The output should consist solely of the lines running from the one that contains "out[name] = (out[name]" through the end of the records below, copied exactly.

--- Extracted data Enclosed Below ---

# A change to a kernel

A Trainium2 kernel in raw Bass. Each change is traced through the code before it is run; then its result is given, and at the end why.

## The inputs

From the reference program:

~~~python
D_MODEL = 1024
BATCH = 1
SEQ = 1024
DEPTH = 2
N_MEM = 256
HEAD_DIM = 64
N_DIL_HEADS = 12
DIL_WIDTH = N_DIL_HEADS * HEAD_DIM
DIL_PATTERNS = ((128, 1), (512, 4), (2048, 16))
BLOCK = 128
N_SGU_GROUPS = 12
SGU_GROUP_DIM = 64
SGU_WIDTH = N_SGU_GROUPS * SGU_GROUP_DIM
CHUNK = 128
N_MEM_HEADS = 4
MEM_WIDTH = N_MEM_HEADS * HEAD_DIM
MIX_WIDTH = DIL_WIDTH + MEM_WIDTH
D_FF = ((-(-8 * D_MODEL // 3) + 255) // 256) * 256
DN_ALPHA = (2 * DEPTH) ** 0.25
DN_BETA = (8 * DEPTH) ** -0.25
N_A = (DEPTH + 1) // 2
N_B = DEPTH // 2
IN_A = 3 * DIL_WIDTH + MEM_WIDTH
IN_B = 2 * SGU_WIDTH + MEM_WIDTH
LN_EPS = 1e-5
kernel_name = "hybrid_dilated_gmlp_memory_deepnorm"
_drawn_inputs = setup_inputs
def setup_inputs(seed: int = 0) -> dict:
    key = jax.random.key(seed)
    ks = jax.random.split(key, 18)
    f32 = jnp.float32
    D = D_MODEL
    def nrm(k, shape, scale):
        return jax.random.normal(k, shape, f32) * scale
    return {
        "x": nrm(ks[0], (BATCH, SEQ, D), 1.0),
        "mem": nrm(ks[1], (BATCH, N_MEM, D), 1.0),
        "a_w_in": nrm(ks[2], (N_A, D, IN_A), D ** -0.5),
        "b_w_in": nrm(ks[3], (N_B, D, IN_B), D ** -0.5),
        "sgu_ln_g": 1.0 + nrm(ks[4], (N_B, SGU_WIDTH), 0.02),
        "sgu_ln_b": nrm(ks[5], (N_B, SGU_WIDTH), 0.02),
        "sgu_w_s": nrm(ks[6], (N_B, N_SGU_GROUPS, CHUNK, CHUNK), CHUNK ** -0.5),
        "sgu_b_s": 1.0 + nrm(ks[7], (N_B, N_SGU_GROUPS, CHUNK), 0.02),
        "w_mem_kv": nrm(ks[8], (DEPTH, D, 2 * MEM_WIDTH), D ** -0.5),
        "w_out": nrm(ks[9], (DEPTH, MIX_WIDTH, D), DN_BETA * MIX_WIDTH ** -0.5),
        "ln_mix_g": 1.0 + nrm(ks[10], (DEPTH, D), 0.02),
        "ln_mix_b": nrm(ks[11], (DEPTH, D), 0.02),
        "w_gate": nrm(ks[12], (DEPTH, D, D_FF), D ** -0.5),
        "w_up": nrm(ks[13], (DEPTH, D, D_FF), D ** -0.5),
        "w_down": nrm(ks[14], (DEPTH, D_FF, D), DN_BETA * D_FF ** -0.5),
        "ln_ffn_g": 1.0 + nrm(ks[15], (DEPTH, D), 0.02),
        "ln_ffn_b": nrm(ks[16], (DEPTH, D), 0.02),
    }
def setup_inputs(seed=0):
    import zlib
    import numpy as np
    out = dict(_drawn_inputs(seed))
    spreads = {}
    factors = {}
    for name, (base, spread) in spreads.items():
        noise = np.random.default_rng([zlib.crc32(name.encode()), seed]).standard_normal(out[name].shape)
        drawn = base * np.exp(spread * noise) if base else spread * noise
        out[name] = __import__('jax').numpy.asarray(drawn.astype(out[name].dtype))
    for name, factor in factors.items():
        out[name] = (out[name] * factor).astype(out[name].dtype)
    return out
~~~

--- End of Enclosed Extracted data ---

__Exercise result__.
        out[name] = (out[name] * factor).astype(out[name].dtype)
    return out
~~~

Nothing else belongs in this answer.